• _Entries taken from a collection_
══════

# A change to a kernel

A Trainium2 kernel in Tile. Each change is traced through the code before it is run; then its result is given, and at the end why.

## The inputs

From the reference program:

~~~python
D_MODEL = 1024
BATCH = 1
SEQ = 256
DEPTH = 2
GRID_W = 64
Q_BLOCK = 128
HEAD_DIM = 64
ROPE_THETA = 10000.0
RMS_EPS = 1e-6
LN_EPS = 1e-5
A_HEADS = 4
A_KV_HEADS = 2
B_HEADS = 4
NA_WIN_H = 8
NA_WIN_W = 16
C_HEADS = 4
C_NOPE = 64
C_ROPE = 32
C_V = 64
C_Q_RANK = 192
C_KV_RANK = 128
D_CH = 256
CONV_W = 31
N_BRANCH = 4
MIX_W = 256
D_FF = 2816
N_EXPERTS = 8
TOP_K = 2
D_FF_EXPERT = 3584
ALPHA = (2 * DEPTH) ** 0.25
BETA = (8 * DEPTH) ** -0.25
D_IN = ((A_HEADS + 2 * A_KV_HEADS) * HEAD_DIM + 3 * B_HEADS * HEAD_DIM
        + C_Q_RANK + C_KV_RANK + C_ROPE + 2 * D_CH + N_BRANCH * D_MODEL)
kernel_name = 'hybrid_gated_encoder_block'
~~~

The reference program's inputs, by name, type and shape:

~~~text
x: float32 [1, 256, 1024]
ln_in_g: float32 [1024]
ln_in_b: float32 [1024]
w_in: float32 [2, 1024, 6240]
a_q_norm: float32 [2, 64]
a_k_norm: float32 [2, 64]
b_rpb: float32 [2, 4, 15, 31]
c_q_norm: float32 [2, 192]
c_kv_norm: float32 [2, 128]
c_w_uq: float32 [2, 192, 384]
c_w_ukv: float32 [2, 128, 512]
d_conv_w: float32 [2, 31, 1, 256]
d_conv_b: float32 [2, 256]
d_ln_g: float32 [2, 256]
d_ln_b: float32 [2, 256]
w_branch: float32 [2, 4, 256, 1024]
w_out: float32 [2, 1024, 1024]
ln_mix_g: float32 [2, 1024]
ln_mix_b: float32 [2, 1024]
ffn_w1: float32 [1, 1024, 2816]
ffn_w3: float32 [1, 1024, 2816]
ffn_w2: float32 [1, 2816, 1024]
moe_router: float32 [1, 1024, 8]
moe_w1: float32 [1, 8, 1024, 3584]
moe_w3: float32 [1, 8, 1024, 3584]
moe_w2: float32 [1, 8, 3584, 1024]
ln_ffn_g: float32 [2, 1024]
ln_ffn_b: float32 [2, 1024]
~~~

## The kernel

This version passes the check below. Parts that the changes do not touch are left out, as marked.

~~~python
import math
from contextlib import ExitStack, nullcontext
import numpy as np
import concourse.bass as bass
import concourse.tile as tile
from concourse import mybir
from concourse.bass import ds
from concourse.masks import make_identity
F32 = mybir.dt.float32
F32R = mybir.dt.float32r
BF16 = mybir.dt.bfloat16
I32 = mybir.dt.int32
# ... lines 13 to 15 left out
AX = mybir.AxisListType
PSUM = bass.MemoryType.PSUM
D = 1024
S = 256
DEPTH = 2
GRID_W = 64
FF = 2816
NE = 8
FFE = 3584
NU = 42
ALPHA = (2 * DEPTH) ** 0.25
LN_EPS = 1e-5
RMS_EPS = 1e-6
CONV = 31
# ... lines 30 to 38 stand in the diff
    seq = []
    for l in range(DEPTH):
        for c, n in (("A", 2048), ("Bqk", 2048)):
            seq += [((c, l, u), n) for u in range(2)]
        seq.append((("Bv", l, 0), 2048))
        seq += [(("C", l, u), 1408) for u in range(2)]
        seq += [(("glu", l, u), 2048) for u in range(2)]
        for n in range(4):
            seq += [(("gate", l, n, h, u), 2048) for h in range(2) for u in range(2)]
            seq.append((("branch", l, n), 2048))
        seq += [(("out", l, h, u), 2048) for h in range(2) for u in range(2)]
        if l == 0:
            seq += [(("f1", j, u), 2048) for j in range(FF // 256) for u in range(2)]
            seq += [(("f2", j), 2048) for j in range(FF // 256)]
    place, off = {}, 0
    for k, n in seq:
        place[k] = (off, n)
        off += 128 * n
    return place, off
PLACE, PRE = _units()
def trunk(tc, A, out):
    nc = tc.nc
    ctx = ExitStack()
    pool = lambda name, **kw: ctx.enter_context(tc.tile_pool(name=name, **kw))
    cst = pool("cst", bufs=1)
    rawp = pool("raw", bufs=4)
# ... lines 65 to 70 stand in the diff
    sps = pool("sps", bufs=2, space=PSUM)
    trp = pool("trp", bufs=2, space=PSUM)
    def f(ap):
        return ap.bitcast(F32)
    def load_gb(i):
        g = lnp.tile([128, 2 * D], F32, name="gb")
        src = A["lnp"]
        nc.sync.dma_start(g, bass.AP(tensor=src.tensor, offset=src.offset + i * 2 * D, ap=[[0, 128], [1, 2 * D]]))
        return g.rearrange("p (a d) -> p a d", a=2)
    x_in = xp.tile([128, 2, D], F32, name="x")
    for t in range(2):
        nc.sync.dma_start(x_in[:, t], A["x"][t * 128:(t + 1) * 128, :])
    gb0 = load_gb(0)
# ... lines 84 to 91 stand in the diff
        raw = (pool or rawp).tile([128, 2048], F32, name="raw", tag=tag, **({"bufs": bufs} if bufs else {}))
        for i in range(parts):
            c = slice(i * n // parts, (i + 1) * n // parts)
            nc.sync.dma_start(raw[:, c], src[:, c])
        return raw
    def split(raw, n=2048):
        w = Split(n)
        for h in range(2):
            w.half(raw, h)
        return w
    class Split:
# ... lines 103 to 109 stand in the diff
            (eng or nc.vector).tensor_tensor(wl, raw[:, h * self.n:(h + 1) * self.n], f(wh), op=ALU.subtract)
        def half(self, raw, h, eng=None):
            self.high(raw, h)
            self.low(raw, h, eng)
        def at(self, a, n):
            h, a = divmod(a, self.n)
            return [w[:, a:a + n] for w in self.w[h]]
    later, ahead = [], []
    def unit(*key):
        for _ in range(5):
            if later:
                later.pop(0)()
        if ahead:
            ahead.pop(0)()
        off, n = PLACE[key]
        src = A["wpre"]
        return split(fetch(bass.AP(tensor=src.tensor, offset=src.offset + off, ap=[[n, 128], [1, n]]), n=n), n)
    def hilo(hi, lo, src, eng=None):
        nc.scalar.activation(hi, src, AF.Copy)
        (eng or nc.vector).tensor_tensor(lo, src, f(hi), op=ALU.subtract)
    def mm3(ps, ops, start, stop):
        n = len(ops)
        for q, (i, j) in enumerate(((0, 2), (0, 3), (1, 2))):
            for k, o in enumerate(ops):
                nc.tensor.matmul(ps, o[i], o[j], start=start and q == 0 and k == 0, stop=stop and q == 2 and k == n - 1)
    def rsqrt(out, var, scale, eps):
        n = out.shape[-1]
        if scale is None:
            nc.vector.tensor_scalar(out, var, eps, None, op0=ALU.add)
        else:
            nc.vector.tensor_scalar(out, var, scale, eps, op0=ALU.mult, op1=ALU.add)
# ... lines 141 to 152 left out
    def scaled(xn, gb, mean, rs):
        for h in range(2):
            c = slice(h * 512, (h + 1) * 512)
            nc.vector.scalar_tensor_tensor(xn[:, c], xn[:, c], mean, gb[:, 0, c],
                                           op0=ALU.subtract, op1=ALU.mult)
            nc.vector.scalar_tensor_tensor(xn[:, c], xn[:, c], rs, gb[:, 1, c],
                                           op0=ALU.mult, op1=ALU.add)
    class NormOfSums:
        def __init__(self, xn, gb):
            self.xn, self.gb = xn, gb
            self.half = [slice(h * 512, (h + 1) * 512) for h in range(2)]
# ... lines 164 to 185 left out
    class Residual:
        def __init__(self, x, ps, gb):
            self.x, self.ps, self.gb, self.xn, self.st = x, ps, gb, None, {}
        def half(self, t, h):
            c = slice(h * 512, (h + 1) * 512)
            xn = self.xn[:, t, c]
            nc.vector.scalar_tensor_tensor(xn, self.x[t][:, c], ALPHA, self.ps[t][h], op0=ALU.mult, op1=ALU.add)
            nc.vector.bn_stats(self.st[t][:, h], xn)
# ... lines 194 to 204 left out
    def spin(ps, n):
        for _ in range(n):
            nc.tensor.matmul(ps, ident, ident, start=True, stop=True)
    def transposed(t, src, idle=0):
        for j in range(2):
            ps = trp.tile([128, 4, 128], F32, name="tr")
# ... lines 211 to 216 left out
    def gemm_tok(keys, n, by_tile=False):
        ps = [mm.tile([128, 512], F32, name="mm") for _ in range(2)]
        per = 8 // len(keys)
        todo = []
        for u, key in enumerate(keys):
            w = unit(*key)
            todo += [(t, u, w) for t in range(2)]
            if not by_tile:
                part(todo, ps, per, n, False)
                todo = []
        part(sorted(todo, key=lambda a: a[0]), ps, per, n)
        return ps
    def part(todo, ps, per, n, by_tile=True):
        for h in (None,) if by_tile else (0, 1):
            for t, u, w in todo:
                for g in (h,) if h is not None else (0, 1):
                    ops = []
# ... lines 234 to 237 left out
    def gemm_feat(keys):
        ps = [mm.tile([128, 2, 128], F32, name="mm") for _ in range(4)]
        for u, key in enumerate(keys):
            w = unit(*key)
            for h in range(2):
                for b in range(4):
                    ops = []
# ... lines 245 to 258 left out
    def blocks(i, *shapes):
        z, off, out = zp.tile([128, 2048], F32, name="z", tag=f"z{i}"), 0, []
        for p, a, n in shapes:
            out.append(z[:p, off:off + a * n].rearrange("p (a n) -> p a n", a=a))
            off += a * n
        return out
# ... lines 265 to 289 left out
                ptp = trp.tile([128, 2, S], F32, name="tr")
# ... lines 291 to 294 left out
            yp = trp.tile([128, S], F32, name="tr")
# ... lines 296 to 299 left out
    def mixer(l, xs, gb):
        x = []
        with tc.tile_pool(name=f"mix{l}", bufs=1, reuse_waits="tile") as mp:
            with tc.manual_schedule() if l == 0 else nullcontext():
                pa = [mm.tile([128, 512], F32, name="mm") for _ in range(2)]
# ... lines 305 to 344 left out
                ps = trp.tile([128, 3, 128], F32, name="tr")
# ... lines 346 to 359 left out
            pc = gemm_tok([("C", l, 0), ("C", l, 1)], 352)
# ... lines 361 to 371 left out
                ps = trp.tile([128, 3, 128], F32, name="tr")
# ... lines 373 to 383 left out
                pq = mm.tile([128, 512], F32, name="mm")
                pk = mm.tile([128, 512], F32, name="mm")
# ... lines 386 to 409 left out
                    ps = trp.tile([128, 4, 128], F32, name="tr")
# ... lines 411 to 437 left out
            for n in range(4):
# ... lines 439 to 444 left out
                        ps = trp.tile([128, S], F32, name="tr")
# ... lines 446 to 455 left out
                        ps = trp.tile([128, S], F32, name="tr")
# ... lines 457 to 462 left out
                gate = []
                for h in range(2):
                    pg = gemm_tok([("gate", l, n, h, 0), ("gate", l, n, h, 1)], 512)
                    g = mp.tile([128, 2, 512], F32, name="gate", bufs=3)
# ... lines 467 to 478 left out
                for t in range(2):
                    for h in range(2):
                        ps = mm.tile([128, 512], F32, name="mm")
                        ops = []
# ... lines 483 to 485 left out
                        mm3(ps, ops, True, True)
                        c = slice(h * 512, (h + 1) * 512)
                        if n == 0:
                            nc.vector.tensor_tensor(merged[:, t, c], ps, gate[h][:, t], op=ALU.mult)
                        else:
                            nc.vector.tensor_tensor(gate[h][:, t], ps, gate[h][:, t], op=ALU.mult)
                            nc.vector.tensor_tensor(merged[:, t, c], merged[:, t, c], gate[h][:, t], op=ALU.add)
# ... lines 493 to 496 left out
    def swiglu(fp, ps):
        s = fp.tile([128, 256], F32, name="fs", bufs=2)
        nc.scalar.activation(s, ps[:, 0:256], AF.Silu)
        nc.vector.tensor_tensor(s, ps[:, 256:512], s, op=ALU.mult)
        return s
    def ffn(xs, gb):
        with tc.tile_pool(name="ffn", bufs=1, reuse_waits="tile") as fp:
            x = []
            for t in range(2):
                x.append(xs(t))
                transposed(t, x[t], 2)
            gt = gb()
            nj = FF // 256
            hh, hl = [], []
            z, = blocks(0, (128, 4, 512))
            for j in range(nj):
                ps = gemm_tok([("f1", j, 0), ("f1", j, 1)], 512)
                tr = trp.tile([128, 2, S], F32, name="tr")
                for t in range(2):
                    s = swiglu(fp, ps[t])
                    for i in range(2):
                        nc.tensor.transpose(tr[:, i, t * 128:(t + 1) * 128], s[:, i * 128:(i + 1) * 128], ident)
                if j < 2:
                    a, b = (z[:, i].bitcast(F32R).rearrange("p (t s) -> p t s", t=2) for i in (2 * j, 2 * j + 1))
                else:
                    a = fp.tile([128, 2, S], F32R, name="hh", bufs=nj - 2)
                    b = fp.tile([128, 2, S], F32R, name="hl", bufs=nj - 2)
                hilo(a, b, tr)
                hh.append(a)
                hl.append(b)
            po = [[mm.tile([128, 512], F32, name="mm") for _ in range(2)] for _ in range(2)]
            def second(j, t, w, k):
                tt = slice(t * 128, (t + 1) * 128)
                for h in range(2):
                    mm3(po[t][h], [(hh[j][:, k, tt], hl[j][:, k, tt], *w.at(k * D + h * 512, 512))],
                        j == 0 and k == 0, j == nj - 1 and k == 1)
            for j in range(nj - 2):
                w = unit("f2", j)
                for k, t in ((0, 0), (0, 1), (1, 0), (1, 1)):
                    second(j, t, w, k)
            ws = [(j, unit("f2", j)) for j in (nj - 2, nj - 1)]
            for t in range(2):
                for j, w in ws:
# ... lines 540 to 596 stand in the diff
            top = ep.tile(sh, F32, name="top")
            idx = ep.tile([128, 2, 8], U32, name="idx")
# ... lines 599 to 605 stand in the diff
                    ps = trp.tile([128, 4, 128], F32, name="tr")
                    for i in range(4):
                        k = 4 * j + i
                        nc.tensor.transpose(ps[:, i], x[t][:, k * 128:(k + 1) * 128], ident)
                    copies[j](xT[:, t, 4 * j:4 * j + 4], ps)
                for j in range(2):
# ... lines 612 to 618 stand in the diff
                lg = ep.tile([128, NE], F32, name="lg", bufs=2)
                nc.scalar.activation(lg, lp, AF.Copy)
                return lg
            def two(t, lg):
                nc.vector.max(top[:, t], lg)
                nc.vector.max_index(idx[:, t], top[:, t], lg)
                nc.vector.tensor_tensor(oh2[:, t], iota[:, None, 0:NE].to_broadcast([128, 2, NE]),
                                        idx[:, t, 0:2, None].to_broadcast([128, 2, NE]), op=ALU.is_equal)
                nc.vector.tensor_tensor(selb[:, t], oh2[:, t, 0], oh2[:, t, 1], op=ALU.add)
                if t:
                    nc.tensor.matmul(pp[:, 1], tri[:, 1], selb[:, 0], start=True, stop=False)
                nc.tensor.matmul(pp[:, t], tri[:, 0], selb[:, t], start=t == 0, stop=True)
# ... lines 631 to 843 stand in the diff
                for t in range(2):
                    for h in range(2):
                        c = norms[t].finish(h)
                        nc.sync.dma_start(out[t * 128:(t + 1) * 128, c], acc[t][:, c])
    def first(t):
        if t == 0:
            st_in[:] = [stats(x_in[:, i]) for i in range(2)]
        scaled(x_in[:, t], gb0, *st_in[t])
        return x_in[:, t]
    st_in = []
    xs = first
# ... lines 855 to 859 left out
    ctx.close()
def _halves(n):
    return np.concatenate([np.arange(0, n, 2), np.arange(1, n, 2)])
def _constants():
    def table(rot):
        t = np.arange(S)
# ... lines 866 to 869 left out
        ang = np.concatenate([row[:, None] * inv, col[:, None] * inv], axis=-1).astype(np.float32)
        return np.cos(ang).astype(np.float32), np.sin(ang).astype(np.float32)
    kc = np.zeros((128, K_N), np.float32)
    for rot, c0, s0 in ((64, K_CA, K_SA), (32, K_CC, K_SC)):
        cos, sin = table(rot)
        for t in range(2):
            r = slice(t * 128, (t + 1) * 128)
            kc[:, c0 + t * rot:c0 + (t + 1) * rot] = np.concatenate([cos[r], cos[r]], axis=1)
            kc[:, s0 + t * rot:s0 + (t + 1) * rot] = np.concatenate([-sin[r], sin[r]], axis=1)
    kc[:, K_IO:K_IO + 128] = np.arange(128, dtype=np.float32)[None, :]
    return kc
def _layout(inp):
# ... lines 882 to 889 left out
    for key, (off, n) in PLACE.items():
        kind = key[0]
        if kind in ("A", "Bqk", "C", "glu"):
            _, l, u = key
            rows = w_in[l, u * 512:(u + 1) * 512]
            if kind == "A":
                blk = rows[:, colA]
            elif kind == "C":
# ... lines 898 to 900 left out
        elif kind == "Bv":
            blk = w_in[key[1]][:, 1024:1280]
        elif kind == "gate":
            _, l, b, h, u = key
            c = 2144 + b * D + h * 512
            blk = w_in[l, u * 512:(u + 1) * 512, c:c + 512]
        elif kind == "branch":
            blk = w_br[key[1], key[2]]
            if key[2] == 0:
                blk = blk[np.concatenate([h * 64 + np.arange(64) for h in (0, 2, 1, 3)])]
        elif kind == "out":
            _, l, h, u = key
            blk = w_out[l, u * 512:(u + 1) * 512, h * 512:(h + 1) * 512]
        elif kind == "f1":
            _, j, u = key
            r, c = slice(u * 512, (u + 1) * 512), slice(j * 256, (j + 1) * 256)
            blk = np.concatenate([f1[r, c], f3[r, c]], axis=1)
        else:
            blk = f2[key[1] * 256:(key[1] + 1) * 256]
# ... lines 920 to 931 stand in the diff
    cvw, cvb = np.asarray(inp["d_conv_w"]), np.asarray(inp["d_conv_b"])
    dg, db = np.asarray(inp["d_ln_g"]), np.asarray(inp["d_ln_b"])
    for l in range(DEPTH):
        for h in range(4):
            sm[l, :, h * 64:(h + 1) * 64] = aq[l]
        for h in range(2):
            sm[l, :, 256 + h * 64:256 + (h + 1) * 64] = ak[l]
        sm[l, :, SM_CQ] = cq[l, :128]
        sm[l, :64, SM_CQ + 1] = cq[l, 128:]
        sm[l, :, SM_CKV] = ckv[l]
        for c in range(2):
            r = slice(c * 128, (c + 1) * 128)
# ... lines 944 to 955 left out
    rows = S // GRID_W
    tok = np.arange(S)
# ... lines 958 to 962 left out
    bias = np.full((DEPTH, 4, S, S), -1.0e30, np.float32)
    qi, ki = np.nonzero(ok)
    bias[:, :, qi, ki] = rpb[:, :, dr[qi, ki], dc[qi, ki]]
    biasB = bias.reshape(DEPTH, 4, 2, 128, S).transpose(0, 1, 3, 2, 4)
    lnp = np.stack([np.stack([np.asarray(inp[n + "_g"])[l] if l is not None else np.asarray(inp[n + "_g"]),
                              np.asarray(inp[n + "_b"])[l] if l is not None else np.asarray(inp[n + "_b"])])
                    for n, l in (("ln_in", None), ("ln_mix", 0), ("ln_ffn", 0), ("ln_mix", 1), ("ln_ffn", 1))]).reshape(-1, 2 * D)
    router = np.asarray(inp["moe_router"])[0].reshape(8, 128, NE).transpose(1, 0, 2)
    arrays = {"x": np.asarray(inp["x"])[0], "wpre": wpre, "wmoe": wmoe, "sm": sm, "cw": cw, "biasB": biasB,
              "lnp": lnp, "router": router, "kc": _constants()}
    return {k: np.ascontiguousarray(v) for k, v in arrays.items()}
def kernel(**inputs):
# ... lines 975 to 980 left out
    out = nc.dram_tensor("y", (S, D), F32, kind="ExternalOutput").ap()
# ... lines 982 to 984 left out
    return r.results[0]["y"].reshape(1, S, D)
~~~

══════

• _TASK_
Produce only the lines from the line containing "src, f(hi), op=ALU.subtract)" through the line containing "self.ps[t][h], op0=ALU.mult, op1=ALU.add)", inclusive of both, exactly as they stand in the entries above.

• _YOUR RESPONSE_
        (eng or nc.vector).tensor_tensor(lo, src, f(hi), op=ALU.subtract)
    def mm3(ps, ops, start, stop):
        n = len(ops)
        for q, (i, j) in enumerate(((0, 2), (0, 3), (1, 2))):
            for k, o in enumerate(ops):
                nc.tensor.matmul(ps, o[i], o[j], start=start and q == 0 and k == 0, stop=stop and q == 2 and k == n - 1)
    def rsqrt(out, var, scale, eps):
        n = out.shape[-1]
        if scale is None:
            nc.vector.tensor_scalar(out, var, eps, None, op0=ALU.add)
        else:
            nc.vector.tensor_scalar(out, var, scale, eps, op0=ALU.mult, op1=ALU.add)
# ... lines 141 to 152 left out
    def scaled(xn, gb, mean, rs):
        for h in range(2):
            c = slice(h * 512, (h + 1) * 512)
            nc.vector.scalar_tensor_tensor(xn[:, c], xn[:, c], mean, gb[:, 0, c],
                                           op0=ALU.subtract, op1=ALU.mult)
            nc.vector.scalar_tensor_tensor(xn[:, c], xn[:, c], rs, gb[:, 1, c],
                                           op0=ALU.mult, op1=ALU.add)
    class NormOfSums:
        def __init__(self, xn, gb):
            self.xn, self.gb = xn, gb
            self.half = [slice(h * 512, (h + 1) * 512) for h in range(2)]
# ... lines 164 to 185 left out
    class Residual:
        def __init__(self, x, ps, gb):
            self.x, self.ps, self.gb, self.xn, self.st = x, ps, gb, None, {}
        def half(self, t, h):
            c = slice(h * 512, (h + 1) * 512)
            xn = self.xn[:, t, c]
            nc.vector.scalar_tensor_tensor(xn, self.x[t][:, c], ALPHA, self.ps[t][h], op0=ALU.mult, op1=ALU.add)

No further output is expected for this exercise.